→ Task directions: Could you write out the opening lines of the data, word for word, stopping after the line that contains "- PE: four matmuls"?

→ Data excerpts:
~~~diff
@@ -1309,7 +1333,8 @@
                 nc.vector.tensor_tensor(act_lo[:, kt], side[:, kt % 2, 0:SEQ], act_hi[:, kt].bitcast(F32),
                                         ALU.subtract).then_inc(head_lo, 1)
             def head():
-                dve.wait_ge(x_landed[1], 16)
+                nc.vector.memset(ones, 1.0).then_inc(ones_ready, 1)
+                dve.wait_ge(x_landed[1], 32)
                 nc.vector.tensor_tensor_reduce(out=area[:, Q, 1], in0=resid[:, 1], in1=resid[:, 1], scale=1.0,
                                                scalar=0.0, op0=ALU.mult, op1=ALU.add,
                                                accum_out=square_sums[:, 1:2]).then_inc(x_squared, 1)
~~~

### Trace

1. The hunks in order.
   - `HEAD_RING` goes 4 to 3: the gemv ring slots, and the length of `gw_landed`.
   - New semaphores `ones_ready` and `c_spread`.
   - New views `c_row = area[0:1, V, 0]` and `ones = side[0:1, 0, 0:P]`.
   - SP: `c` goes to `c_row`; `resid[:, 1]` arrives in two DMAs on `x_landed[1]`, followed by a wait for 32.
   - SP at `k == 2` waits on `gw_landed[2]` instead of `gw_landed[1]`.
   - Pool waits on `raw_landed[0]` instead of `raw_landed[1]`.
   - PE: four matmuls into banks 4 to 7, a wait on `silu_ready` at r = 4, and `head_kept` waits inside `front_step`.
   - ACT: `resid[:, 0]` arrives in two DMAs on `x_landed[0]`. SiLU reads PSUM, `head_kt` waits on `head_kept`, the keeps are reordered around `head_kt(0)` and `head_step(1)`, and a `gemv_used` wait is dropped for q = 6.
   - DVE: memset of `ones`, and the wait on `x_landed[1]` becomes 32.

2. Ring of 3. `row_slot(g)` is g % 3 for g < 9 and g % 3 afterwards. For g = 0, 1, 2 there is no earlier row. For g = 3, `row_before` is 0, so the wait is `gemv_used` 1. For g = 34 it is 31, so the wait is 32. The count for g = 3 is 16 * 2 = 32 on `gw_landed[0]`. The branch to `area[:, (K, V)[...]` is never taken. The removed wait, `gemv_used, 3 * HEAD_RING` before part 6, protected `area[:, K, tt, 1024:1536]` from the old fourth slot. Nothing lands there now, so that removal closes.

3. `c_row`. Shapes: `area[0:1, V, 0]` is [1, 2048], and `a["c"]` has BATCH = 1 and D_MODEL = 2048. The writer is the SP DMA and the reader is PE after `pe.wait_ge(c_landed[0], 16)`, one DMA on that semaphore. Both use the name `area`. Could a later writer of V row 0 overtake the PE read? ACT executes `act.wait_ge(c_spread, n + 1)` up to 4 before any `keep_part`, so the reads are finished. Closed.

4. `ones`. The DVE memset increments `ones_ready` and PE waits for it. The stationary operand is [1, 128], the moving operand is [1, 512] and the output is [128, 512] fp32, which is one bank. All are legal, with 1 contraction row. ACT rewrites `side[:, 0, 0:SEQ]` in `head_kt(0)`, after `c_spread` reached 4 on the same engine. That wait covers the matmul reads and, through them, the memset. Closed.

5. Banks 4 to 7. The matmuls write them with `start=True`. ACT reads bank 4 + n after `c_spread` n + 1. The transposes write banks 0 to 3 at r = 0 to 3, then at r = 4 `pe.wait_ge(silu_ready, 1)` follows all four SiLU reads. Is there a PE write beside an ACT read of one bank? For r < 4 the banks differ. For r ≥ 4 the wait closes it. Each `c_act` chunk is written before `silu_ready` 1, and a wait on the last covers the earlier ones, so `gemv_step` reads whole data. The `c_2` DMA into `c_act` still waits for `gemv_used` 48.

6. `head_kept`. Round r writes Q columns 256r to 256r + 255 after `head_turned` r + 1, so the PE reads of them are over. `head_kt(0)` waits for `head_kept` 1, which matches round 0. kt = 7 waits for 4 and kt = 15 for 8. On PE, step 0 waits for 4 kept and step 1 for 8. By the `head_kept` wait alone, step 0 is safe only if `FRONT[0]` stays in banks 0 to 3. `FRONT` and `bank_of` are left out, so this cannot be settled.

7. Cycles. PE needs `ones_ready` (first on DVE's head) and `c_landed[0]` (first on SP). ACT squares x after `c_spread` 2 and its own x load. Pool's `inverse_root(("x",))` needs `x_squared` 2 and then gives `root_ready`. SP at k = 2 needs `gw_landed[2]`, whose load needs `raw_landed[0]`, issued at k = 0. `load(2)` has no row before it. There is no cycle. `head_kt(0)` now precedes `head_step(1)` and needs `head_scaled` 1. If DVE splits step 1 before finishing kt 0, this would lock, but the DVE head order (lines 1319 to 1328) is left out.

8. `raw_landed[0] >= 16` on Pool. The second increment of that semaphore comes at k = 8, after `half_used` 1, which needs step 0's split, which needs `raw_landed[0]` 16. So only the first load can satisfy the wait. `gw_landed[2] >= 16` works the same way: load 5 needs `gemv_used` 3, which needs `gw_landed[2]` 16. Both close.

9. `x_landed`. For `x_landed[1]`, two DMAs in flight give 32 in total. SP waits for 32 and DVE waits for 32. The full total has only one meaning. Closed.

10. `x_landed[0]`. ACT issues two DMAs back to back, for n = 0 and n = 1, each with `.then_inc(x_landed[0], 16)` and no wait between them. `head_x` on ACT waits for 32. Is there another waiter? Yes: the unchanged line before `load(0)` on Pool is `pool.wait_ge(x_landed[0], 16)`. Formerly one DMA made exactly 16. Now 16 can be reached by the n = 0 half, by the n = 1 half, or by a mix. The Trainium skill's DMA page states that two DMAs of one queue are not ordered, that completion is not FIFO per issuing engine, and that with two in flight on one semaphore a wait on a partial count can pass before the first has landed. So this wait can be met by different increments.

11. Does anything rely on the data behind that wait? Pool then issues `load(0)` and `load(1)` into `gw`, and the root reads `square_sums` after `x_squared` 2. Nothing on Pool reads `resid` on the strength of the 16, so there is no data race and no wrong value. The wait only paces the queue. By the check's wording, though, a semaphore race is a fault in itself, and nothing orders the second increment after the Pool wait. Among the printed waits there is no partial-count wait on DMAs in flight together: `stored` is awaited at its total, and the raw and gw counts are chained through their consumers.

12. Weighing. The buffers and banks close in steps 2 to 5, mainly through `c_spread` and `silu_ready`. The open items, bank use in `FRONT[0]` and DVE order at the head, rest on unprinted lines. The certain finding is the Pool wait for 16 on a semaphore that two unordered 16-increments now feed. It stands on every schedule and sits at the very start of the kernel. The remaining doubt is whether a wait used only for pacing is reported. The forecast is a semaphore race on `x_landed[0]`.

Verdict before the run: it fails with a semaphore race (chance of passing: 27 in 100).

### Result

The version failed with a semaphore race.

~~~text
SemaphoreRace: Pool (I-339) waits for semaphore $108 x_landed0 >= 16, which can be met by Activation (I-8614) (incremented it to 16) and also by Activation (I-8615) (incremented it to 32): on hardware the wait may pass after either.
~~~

→ Output for this exercise:
~~~diff
@@ -1309,7 +1333,8 @@
                 nc.vector.tensor_tensor(act_lo[:, kt], side[:, kt % 2, 0:SEQ], act_hi[:, kt].bitcast(F32),
                                         ALU.subtract).then_inc(head_lo, 1)
             def head():
-                dve.wait_ge(x_landed[1], 16)
+                nc.vector.memset(ones, 1.0).then_inc(ones_ready, 1)
+                dve.wait_ge(x_landed[1], 32)
                 nc.vector.tensor_tensor_reduce(out=area[:, Q, 1], in0=resid[:, 1], in1=resid[:, 1], scale=1.0,
                                                scalar=0.0, op0=ALU.mult, op1=ALU.add,
                                                accum_out=square_sums[:, 1:2]).then_inc(x_squared, 1)
~~~

### Trace

1. The hunks in order.
   - `HEAD_RING` goes 4 to 3: the gemv ring slots, and the length of `gw_landed`.
   - New semaphores `ones_ready` and `c_spread`.
   - New views `c_row = area[0:1, V, 0]` and `ones = side[0:1, 0, 0:P]`.
   - SP: `c` goes to `c_row`; `resid[:, 1]` arrives in two DMAs on `x_landed[1]`, followed by a wait for 32.
   - SP at `k == 2` waits on `gw_landed[2]` instead of `gw_landed[1]`.
   - Pool waits on `raw_landed[0]` instead of `raw_landed[1]`.
   - PE: four matmuls into banks 4 to 7, a wait on `silu_ready` at r = 4, and `head_kept` waits inside `front_step`.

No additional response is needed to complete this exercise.